*Task to complete:* Below are some entries. Copy each line that holds the string "kernel".
### Information provided
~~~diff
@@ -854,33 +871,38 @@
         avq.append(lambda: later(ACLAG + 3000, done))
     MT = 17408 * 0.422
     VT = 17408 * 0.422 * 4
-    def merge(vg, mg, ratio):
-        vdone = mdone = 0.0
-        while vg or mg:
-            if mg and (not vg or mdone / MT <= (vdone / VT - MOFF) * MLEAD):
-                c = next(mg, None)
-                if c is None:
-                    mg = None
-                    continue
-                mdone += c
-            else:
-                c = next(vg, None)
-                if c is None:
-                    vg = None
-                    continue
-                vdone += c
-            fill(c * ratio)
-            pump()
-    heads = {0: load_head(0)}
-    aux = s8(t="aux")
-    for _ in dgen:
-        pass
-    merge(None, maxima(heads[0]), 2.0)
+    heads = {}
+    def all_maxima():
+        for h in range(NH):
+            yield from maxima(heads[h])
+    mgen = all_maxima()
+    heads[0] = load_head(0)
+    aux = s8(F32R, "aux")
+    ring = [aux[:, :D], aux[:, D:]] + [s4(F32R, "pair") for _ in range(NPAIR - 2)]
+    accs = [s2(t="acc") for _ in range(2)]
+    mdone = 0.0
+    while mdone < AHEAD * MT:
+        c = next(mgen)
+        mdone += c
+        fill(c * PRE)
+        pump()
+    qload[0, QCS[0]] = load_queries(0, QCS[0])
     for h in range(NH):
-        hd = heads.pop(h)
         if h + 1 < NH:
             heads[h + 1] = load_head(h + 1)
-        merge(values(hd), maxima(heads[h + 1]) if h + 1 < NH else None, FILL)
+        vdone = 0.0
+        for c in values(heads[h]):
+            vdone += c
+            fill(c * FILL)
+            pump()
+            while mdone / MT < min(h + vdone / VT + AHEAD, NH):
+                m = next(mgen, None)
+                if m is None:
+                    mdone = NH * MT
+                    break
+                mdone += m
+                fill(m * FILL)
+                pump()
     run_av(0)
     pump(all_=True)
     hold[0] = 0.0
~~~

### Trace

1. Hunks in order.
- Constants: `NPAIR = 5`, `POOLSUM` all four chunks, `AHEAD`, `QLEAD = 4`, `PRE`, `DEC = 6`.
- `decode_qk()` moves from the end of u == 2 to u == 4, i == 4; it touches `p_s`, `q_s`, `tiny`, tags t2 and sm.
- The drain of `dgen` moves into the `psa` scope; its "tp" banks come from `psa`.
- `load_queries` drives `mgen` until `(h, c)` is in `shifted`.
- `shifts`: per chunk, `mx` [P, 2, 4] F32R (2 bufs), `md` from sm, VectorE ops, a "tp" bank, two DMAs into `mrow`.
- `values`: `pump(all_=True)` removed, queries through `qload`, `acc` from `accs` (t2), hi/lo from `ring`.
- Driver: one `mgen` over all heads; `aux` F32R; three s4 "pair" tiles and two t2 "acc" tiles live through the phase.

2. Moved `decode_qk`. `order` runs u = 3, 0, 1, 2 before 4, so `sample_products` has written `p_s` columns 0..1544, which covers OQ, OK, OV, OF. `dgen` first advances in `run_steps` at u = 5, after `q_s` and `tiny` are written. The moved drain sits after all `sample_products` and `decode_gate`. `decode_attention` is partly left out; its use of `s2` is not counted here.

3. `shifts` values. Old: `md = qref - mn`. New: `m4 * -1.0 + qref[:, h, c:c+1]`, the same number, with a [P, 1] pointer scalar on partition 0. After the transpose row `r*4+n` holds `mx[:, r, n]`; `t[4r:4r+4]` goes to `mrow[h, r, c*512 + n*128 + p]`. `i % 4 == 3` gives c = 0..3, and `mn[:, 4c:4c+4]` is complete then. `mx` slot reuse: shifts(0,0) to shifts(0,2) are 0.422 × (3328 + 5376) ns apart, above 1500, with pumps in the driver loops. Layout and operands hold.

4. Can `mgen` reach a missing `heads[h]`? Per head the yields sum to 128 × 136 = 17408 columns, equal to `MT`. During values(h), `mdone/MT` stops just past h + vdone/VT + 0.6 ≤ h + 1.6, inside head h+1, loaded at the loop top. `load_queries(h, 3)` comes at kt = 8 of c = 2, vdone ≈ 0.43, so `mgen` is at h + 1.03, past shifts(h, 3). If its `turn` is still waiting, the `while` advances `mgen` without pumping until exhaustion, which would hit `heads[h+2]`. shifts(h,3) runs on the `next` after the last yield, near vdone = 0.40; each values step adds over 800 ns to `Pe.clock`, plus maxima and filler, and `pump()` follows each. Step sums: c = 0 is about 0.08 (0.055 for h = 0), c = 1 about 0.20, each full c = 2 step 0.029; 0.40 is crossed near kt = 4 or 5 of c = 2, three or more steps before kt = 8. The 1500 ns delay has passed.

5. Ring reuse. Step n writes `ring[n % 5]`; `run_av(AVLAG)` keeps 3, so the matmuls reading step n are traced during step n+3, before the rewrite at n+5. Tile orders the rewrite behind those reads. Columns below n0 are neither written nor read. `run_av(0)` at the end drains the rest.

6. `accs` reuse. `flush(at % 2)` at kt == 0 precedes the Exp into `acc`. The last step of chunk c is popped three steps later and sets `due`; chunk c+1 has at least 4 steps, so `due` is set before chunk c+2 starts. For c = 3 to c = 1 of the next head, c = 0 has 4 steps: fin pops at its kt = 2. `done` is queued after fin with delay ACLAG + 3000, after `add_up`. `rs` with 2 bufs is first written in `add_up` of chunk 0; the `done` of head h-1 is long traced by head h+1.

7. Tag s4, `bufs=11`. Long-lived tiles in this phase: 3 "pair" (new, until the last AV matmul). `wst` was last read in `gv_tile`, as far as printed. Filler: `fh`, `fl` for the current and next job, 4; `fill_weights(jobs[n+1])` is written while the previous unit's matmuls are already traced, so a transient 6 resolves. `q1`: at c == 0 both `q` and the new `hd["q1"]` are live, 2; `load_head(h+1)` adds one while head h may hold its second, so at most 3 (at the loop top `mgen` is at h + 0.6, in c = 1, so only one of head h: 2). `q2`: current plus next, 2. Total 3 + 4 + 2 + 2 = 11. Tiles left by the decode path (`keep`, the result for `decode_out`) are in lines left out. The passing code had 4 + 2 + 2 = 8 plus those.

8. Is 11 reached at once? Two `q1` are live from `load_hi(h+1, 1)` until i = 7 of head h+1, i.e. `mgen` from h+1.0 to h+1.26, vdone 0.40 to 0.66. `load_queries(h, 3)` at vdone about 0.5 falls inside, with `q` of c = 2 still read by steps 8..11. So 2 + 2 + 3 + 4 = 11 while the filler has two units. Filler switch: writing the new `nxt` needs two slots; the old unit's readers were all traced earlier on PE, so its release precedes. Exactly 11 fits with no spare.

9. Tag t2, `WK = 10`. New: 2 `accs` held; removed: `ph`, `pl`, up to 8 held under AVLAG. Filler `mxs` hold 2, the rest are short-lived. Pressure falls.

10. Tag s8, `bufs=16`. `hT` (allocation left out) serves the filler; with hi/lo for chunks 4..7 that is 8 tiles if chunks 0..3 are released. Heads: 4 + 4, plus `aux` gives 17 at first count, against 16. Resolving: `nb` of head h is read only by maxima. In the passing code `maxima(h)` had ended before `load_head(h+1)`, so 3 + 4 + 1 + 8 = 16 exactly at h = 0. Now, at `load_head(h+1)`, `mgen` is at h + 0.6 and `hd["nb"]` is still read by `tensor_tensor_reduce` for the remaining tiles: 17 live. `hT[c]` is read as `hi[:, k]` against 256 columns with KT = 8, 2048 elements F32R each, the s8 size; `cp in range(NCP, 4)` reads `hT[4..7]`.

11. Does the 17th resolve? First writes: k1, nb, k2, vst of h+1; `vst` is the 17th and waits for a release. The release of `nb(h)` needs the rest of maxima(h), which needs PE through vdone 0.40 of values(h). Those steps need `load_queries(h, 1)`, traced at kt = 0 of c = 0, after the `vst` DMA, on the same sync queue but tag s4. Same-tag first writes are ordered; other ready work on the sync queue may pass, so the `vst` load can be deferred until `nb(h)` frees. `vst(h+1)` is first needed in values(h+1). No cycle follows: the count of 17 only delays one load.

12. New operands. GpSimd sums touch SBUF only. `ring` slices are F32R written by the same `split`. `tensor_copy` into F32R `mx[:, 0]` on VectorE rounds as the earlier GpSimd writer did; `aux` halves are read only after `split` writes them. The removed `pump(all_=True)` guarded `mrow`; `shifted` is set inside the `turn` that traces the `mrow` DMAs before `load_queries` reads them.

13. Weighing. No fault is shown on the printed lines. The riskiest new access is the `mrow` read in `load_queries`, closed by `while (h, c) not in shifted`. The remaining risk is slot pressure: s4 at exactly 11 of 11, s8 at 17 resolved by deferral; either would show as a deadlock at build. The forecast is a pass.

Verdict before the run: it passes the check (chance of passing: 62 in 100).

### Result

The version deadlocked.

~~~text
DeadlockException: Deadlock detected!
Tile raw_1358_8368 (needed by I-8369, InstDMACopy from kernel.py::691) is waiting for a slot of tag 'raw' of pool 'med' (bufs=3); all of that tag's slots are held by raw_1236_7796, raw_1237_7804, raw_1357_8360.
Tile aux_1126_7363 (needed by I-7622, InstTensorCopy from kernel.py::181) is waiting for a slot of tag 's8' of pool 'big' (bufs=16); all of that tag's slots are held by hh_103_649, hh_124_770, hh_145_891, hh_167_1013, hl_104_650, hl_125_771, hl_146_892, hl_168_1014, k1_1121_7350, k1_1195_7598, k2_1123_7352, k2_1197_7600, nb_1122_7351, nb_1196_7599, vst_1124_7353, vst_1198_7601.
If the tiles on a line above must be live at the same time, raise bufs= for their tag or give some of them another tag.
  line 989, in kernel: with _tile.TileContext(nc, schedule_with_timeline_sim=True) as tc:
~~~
######
*Response to the task:*
Tile raw_1358_8368 (needed by I-8369, InstDMACopy from kernel.py::691) is waiting for a slot of tag 'raw' of pool 'med' (bufs=3); all of that tag's slots are held by raw_1236_7796, raw_1237_7804, raw_1357_8360.
Tile aux_1126_7363 (needed by I-7622, InstTensorCopy from kernel.py::181) is waiting for a slot of tag 's8' of pool 'big' (bufs=16); all of that tag's slots are held by hh_103_649, hh_124_770, hh_145_891, hh_167_1013, hl_104_650, hl_125_771, hl_146_892, hl_168_1014, k1_1121_7350, k1_1195_7598, k2_1123_7352, k2_1197_7600, nb_1122_7351, nb_1196_7599, vst_1124_7353, vst_1198_7601.
  line 989, in kernel: with _tile.TileContext(nc, schedule_with_timeline_sim=True) as tc:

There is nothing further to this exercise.